[Stored data]
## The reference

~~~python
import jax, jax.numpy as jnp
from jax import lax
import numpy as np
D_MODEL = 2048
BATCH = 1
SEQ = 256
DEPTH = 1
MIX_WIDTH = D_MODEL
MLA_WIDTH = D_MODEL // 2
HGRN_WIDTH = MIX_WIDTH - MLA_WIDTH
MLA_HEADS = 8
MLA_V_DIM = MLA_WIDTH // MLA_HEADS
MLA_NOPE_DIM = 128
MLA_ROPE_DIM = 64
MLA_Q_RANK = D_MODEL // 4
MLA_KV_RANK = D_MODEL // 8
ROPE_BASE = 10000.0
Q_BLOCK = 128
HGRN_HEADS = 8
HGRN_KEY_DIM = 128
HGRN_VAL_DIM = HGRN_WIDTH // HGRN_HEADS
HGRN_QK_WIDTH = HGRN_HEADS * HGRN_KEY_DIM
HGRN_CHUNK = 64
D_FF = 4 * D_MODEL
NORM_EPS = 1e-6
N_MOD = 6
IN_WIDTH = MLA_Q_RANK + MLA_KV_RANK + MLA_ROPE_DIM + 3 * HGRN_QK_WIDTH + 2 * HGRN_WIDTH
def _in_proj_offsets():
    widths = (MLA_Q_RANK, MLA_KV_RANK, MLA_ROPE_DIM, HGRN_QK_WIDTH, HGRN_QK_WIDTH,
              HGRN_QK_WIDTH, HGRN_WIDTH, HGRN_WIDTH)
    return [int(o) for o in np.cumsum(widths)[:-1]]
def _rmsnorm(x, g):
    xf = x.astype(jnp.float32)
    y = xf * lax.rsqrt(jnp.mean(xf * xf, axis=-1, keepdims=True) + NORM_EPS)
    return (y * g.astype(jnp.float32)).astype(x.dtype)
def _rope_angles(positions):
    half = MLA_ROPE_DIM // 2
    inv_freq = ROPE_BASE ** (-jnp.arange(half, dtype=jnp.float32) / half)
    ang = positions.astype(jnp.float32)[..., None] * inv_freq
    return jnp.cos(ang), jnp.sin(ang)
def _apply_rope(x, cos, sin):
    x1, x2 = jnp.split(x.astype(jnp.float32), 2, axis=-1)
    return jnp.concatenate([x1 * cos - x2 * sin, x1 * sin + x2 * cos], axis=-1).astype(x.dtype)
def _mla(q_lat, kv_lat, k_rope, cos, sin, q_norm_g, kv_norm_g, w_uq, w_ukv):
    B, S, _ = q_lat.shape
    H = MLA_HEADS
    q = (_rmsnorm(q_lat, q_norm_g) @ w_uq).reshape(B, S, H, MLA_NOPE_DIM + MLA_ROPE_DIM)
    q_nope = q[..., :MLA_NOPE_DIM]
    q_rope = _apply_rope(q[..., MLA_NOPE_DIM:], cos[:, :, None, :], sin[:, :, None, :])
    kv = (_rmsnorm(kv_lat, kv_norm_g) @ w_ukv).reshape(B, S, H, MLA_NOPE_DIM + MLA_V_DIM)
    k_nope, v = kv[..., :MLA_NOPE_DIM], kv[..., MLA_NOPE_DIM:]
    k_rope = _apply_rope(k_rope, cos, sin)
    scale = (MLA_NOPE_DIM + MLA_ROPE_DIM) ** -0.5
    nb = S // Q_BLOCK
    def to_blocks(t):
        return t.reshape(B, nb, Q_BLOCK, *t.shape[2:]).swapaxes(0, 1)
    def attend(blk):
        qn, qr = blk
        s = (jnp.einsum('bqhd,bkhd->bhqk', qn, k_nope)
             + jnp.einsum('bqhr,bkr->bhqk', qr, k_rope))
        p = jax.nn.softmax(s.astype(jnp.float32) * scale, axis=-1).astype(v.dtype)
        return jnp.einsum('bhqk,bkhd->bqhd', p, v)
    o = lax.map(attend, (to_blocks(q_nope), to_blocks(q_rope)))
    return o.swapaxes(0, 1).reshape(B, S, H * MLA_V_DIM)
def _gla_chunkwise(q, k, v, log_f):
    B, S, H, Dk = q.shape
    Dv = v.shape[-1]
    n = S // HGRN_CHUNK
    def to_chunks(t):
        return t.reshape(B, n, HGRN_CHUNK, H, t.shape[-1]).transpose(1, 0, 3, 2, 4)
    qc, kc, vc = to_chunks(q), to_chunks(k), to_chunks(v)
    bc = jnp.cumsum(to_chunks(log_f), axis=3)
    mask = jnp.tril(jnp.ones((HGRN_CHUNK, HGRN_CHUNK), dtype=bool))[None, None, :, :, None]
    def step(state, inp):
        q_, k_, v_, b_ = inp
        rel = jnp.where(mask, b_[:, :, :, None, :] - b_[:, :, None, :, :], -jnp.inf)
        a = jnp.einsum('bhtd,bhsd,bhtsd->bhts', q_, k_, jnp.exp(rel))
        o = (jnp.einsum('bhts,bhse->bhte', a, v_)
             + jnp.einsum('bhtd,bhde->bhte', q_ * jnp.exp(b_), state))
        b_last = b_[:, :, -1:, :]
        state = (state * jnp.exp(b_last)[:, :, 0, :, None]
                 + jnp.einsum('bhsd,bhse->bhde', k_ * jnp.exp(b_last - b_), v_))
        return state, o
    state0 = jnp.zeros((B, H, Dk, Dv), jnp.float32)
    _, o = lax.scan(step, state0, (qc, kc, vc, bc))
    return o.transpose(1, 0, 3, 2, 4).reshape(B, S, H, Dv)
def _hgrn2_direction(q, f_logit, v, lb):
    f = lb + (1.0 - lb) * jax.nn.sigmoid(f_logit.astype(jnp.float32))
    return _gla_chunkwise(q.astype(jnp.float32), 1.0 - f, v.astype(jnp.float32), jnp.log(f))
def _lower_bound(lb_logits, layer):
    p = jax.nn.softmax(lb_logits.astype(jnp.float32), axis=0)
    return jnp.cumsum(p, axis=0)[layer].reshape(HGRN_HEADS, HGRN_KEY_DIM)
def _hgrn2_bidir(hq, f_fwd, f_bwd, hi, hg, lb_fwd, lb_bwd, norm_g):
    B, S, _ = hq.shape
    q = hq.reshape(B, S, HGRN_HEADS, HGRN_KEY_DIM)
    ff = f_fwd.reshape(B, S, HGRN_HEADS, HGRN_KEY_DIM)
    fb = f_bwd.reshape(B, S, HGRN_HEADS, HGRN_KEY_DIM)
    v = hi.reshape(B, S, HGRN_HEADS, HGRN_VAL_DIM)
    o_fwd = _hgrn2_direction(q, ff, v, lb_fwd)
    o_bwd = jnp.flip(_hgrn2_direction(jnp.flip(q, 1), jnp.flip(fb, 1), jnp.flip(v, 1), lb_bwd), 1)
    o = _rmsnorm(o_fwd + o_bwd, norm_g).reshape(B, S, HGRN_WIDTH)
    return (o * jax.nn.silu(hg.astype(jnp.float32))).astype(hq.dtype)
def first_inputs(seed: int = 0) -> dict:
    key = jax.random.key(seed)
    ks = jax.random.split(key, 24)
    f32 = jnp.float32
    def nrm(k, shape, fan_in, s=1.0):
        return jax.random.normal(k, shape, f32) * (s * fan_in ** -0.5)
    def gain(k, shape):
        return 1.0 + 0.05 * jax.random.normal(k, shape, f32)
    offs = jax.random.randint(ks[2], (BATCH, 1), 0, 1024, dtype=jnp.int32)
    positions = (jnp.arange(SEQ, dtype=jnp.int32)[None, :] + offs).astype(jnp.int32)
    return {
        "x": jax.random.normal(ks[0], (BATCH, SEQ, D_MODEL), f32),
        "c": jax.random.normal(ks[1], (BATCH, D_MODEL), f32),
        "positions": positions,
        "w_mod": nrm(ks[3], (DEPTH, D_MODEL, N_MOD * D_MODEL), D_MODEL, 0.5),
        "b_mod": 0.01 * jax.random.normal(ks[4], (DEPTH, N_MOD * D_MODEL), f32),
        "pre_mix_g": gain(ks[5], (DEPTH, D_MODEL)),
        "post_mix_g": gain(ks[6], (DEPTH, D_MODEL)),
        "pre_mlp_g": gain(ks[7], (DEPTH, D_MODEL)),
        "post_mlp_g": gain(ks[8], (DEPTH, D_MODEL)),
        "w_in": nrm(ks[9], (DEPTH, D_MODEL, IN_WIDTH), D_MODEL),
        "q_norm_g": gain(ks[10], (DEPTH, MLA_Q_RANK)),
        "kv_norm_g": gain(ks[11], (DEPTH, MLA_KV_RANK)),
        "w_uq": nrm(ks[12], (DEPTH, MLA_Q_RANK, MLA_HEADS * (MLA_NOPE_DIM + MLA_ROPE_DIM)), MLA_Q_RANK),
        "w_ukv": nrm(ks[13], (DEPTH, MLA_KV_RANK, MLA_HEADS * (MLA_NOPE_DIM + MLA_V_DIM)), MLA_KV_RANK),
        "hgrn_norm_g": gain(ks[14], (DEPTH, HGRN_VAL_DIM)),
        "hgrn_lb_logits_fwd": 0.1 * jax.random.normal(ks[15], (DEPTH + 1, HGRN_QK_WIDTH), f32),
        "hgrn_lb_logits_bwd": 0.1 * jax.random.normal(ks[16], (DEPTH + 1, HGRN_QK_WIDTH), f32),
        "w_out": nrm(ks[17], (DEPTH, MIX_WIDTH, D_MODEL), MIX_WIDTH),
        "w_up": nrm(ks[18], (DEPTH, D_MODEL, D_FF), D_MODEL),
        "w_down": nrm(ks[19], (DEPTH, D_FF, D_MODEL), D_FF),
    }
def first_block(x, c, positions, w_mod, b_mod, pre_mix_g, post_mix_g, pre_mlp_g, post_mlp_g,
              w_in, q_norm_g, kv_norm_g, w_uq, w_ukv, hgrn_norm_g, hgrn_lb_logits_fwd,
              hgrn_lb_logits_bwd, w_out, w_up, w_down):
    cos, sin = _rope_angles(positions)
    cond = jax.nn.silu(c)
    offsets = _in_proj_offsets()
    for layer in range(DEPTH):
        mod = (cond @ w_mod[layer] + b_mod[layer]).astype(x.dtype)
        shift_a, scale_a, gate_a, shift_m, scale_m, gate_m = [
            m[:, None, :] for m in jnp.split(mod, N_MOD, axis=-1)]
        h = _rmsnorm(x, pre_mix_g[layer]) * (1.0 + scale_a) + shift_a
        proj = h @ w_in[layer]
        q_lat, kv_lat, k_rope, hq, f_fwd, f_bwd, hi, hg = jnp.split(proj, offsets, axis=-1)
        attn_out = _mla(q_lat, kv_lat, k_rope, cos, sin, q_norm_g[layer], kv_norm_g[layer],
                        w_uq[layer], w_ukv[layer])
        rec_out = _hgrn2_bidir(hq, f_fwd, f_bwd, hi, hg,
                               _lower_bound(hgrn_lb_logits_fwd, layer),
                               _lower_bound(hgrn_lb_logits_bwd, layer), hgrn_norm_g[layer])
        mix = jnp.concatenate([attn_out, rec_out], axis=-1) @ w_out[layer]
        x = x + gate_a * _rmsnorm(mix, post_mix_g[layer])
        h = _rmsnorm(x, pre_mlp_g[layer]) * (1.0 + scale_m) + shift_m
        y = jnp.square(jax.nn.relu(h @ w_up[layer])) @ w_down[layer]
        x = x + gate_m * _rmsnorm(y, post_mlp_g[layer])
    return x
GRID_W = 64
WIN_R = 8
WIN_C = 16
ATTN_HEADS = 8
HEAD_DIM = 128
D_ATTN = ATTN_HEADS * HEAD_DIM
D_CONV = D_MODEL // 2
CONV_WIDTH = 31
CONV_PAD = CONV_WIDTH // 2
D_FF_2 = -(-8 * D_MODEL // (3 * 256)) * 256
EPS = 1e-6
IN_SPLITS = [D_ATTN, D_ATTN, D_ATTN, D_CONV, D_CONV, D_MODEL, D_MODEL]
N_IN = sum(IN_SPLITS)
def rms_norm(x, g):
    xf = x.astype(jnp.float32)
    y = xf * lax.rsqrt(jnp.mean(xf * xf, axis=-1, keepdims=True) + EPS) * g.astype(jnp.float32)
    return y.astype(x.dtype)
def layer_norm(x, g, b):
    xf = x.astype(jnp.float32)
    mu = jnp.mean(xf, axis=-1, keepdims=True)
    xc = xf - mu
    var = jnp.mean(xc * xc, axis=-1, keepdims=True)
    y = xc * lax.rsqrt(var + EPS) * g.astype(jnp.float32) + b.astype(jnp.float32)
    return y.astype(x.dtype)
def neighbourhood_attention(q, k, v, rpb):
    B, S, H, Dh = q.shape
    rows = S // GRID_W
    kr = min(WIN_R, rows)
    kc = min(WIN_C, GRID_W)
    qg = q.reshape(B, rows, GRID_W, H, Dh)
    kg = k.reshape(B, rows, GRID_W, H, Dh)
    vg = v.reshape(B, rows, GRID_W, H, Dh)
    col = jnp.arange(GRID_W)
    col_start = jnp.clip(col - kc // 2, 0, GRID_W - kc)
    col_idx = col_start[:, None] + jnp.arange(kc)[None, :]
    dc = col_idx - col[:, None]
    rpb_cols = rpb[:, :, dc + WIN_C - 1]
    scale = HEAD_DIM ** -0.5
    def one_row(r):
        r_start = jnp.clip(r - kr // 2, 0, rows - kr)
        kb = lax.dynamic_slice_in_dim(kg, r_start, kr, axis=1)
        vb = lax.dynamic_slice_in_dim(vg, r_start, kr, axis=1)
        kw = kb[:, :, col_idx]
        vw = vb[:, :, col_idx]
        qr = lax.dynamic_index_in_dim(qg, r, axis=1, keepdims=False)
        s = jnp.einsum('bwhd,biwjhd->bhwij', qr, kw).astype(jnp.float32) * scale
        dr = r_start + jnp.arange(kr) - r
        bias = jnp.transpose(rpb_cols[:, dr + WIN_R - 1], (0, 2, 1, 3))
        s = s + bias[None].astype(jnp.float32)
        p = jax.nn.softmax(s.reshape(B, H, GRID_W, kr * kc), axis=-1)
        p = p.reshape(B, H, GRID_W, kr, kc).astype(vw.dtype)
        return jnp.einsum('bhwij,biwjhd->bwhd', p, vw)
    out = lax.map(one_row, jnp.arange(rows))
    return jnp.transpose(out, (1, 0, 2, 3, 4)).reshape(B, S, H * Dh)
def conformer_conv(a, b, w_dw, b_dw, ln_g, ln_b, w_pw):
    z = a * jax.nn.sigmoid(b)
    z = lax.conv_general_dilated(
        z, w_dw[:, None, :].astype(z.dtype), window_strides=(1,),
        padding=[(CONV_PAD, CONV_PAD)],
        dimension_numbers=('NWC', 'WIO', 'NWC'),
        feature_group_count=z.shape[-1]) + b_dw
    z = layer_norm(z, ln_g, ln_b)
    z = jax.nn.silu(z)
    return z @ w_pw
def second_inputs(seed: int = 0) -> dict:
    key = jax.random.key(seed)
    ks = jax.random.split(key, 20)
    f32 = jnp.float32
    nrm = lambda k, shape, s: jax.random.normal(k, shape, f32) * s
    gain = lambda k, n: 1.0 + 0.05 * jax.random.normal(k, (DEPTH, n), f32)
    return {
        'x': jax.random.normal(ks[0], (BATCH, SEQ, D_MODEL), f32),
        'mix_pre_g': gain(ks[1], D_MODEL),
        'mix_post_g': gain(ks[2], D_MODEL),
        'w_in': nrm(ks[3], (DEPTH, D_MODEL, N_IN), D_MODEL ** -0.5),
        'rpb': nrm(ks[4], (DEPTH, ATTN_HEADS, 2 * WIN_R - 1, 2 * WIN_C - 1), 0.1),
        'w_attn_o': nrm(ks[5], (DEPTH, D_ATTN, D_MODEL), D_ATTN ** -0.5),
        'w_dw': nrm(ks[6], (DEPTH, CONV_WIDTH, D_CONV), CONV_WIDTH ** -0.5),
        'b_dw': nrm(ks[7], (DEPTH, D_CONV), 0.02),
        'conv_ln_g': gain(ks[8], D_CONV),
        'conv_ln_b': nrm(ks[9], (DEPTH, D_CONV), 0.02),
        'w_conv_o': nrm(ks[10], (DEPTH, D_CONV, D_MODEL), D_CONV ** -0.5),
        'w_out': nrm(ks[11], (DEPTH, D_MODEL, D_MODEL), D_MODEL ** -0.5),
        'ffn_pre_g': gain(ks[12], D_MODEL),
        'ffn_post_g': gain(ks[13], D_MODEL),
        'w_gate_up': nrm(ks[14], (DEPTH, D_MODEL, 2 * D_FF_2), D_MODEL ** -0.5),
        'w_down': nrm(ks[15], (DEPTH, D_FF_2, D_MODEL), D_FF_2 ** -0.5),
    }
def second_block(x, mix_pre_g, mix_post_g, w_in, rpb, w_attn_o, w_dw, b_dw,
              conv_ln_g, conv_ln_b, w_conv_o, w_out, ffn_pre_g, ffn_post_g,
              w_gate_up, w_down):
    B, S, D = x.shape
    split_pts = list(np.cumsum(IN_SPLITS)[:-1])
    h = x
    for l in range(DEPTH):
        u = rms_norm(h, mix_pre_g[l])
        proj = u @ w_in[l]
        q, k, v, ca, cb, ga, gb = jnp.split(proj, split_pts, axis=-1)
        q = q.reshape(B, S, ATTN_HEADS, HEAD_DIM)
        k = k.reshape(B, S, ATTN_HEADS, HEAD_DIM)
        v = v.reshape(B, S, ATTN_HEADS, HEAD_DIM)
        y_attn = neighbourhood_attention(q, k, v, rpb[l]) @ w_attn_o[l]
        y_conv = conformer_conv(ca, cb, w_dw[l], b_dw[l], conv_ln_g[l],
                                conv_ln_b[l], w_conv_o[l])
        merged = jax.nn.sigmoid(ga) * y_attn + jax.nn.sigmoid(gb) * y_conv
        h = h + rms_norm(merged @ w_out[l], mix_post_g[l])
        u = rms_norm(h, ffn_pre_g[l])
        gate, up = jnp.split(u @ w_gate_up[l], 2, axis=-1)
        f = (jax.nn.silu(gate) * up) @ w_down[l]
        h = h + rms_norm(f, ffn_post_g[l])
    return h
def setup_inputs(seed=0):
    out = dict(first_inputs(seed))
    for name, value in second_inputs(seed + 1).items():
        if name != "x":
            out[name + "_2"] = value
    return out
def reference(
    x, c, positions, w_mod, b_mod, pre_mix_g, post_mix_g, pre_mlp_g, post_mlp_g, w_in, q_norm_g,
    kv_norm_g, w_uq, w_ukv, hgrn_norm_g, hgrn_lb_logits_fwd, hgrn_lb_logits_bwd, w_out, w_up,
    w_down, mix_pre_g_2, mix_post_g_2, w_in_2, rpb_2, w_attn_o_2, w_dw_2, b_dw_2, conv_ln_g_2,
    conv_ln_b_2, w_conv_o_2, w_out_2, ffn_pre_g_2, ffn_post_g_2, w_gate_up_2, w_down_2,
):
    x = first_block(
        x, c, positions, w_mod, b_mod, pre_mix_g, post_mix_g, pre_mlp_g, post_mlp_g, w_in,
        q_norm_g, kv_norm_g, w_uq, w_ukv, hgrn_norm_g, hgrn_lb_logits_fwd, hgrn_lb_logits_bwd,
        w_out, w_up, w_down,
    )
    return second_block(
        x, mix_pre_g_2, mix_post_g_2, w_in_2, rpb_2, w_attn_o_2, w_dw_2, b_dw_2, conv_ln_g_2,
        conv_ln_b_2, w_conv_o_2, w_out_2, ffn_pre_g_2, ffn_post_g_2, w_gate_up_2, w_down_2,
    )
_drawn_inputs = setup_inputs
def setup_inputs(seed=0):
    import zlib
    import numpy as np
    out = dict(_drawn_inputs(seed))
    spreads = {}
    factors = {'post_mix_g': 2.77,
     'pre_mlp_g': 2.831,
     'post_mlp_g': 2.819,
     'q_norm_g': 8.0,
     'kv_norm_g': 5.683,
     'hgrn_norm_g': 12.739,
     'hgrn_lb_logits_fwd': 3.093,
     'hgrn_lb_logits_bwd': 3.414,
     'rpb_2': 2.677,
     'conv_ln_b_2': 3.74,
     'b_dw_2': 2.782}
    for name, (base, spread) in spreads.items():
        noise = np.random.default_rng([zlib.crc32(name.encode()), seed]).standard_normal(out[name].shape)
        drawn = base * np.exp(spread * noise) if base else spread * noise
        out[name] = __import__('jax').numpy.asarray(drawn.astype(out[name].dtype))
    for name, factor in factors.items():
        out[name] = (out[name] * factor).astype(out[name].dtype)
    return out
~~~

What is required
Without changing anything, quote the lines from the top of the data to the line that contains "q_nope = q[..., :MLA_NOPE_DIM]", including that line.

Result of this exercise
## The reference

~~~python
import jax, jax.numpy as jnp
from jax import lax
import numpy as np
D_MODEL = 2048
BATCH = 1
SEQ = 256
DEPTH = 1
MIX_WIDTH = D_MODEL
MLA_WIDTH = D_MODEL // 2
HGRN_WIDTH = MIX_WIDTH - MLA_WIDTH
MLA_HEADS = 8
MLA_V_DIM = MLA_WIDTH // MLA_HEADS
MLA_NOPE_DIM = 128
MLA_ROPE_DIM = 64
MLA_Q_RANK = D_MODEL // 4
MLA_KV_RANK = D_MODEL // 8
ROPE_BASE = 10000.0
Q_BLOCK = 128
HGRN_HEADS = 8
HGRN_KEY_DIM = 128
HGRN_VAL_DIM = HGRN_WIDTH // HGRN_HEADS
HGRN_QK_WIDTH = HGRN_HEADS * HGRN_KEY_DIM
HGRN_CHUNK = 64
D_FF = 4 * D_MODEL
NORM_EPS = 1e-6
N_MOD = 6
IN_WIDTH = MLA_Q_RANK + MLA_KV_RANK + MLA_ROPE_DIM + 3 * HGRN_QK_WIDTH + 2 * HGRN_WIDTH
def _in_proj_offsets():
    widths = (MLA_Q_RANK, MLA_KV_RANK, MLA_ROPE_DIM, HGRN_QK_WIDTH, HGRN_QK_WIDTH,
              HGRN_QK_WIDTH, HGRN_WIDTH, HGRN_WIDTH)
    return [int(o) for o in np.cumsum(widths)[:-1]]
def _rmsnorm(x, g):
    xf = x.astype(jnp.float32)
    y = xf * lax.rsqrt(jnp.mean(xf * xf, axis=-1, keepdims=True) + NORM_EPS)
    return (y * g.astype(jnp.float32)).astype(x.dtype)
def _rope_angles(positions):
    half = MLA_ROPE_DIM // 2
    inv_freq = ROPE_BASE ** (-jnp.arange(half, dtype=jnp.float32) / half)
    ang = positions.astype(jnp.float32)[..., None] * inv_freq
    return jnp.cos(ang), jnp.sin(ang)
def _apply_rope(x, cos, sin):
    x1, x2 = jnp.split(x.astype(jnp.float32), 2, axis=-1)
    return jnp.concatenate([x1 * cos - x2 * sin, x1 * sin + x2 * cos], axis=-1).astype(x.dtype)
def _mla(q_lat, kv_lat, k_rope, cos, sin, q_norm_g, kv_norm_g, w_uq, w_ukv):
    B, S, _ = q_lat.shape
    H = MLA_HEADS
    q = (_rmsnorm(q_lat, q_norm_g) @ w_uq).reshape(B, S, H, MLA_NOPE_DIM + MLA_ROPE_DIM)
    q_nope = q[..., :MLA_NOPE_DIM]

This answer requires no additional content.